**DATASET EXTRACT:**
========================

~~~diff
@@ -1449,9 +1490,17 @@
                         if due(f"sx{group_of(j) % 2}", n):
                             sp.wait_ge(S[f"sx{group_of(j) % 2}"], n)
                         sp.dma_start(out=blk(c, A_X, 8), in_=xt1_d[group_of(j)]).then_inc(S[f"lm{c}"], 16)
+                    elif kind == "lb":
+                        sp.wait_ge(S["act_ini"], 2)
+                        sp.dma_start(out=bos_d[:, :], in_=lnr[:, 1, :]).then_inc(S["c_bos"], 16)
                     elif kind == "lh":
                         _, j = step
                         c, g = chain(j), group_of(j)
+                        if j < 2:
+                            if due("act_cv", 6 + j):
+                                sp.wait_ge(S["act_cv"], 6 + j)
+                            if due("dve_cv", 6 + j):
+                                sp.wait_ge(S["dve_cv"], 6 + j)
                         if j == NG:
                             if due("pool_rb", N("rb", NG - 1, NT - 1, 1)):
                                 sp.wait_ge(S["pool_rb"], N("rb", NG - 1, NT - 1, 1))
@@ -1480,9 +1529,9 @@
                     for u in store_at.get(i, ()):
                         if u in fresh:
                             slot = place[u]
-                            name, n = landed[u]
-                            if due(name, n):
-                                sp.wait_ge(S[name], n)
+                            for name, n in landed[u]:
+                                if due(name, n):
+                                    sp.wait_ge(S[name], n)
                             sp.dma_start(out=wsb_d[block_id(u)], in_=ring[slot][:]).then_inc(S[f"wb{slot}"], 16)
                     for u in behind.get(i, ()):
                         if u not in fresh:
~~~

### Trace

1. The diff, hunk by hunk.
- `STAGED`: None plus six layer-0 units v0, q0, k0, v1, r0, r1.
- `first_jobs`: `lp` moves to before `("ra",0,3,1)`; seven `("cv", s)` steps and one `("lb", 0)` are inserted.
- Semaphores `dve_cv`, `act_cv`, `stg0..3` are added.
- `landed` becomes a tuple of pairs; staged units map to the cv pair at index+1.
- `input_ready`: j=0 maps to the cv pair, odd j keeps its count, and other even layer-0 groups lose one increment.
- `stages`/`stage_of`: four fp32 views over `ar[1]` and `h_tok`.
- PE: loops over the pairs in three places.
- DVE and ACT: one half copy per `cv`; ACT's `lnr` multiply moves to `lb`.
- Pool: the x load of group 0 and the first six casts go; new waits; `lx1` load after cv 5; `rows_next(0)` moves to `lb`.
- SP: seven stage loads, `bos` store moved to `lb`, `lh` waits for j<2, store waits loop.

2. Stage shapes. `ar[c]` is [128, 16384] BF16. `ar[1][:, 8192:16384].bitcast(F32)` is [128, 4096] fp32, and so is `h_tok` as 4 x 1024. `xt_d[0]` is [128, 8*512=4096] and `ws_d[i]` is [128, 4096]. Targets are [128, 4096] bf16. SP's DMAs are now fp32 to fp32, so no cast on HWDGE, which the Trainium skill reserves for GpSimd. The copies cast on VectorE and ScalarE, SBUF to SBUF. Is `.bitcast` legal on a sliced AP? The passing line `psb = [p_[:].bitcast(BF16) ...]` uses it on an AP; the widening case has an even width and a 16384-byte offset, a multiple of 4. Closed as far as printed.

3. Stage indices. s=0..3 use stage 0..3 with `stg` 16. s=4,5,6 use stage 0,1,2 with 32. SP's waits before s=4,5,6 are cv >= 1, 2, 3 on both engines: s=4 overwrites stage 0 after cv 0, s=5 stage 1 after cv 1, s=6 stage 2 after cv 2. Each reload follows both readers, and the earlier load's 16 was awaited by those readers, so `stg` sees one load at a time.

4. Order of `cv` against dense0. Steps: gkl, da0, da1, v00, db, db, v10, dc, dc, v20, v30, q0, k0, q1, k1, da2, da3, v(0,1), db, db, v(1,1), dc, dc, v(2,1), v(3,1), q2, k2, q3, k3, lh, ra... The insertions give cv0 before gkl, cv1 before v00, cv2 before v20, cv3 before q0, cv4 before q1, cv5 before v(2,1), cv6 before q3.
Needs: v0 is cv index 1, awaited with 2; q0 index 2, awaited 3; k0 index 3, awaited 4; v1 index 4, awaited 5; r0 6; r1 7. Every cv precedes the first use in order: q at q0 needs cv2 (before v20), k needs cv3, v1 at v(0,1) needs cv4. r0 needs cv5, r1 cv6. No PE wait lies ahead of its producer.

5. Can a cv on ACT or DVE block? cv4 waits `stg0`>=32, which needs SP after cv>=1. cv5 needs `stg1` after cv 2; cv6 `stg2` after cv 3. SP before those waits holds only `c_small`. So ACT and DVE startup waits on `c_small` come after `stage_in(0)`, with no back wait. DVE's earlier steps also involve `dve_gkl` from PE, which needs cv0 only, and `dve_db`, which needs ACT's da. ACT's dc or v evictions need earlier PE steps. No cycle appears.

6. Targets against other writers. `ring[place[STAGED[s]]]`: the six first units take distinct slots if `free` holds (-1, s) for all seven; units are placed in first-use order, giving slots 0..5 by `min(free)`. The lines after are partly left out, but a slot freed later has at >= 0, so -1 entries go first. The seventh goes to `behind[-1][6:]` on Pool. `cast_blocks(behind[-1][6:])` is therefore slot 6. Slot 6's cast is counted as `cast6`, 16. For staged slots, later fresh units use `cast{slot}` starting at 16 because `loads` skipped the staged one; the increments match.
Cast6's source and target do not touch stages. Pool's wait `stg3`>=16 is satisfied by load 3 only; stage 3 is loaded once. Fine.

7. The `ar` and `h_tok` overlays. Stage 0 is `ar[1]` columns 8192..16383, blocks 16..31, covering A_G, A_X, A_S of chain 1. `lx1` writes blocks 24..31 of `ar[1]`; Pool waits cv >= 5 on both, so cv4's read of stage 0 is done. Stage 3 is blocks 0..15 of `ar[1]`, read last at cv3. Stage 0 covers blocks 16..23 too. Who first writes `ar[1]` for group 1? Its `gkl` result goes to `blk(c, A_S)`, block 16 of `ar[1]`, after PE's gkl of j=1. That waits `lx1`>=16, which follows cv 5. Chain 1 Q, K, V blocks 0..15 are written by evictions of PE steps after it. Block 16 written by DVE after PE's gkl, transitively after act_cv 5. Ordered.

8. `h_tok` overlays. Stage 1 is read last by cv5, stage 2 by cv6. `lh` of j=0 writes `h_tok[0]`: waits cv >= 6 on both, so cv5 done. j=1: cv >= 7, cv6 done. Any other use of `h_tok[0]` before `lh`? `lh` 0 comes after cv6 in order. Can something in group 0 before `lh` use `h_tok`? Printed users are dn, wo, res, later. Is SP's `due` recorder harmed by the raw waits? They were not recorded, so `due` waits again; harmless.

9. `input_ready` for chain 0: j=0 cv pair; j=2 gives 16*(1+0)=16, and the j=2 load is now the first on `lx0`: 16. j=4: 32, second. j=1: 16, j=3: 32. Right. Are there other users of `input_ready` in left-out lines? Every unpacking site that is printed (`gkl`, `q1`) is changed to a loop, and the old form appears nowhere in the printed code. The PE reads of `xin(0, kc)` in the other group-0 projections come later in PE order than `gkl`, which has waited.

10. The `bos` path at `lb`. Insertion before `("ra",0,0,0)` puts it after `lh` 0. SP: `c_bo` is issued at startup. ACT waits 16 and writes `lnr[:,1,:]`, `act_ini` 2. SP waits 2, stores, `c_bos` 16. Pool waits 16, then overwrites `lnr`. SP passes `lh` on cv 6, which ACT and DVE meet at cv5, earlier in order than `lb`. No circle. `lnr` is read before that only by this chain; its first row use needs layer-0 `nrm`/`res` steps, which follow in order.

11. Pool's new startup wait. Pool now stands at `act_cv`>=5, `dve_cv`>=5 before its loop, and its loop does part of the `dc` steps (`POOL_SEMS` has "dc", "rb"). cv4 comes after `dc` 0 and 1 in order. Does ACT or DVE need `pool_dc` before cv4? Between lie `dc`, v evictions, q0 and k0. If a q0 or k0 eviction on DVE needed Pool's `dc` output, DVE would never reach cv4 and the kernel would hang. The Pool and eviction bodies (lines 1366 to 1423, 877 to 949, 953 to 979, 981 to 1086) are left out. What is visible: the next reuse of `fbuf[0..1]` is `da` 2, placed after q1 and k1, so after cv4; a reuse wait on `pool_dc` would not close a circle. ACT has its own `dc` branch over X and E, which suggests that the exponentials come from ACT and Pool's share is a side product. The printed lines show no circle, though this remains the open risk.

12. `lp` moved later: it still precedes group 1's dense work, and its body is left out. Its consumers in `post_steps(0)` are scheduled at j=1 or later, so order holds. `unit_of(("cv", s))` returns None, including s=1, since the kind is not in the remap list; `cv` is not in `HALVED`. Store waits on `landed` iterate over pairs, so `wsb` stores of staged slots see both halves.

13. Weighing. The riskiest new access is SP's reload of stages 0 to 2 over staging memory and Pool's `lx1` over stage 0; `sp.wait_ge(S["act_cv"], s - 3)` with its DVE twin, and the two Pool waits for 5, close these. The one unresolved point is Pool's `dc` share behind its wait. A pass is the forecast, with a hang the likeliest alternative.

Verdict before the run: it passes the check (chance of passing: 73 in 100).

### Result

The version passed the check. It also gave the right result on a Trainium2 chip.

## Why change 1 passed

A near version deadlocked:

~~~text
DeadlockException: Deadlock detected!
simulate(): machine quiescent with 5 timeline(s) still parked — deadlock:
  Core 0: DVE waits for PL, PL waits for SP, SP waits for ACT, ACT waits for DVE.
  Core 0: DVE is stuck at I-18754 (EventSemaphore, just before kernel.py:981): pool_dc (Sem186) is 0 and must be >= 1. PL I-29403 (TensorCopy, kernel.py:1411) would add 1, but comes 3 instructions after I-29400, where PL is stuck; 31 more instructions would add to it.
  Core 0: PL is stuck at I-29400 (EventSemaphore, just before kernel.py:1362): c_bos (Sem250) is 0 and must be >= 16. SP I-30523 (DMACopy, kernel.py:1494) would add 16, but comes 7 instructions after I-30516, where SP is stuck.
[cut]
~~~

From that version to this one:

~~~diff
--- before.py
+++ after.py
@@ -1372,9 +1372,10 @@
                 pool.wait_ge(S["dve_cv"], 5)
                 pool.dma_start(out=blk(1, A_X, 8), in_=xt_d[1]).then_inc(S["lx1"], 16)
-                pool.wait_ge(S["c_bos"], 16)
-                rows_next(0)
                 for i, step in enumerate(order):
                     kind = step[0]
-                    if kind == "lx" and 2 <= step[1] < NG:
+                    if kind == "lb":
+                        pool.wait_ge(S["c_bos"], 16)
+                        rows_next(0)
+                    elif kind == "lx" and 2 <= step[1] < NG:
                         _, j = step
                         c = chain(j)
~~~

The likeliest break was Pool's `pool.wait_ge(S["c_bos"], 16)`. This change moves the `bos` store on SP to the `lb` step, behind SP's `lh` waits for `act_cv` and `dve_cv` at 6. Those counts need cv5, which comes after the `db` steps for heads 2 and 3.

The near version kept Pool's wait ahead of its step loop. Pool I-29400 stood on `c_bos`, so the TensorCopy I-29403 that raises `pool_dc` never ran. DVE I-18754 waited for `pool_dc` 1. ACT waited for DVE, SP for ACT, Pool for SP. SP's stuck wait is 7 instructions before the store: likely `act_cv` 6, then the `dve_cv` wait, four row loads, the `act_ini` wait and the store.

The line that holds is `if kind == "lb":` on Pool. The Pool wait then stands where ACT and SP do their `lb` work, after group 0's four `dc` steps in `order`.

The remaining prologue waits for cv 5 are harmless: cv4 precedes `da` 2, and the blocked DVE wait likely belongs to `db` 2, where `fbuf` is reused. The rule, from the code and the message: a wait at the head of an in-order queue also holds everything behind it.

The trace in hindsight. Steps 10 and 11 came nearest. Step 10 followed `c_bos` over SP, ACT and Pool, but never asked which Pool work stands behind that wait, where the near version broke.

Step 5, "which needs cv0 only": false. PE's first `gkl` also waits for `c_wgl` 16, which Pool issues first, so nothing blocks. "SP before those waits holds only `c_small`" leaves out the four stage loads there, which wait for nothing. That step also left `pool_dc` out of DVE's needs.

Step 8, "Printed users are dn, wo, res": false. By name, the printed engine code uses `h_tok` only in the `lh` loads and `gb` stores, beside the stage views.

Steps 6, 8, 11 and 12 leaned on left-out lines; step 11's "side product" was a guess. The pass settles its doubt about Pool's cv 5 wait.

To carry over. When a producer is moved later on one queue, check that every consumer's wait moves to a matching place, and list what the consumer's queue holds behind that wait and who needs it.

========================

**TASK DESCRIPTION:** Set down exactly the lines of the data above, beginning with the line that has "5. Can a cv" and ending with the line that has "Cast6's source and", and no others.

**EXPECTED ANSWER:**
5. Can a cv on ACT or DVE block? cv4 waits `stg0`>=32, which needs SP after cv>=1. cv5 needs `stg1` after cv 2; cv6 `stg2` after cv 3. SP before those waits holds only `c_small`. So ACT and DVE startup waits on `c_small` come after `stage_in(0)`, with no back wait. DVE's earlier steps also involve `dve_gkl` from PE, which needs cv0 only, and `dve_db`, which needs ACT's da. ACT's dc or v evictions need earlier PE steps. No cycle appears.

6. Targets against other writers. `ring[place[STAGED[s]]]`: the six first units take distinct slots if `free` holds (-1, s) for all seven; units are placed in first-use order, giving slots 0..5 by `min(free)`. The lines after are partly left out, but a slot freed later has at >= 0, so -1 entries go first. The seventh goes to `behind[-1][6:]` on Pool. `cast_blocks(behind[-1][6:])` is therefore slot 6. Slot 6's cast is counted as `cast6`, 16. For staged slots, later fresh units use `cast{slot}` starting at 16 because `loads` skipped the staged one; the increments match.
Cast6's source and target do not touch stages. Pool's wait `stg3`>=16 is satisfied by load 3 only; stage 3 is loaded once. Fine.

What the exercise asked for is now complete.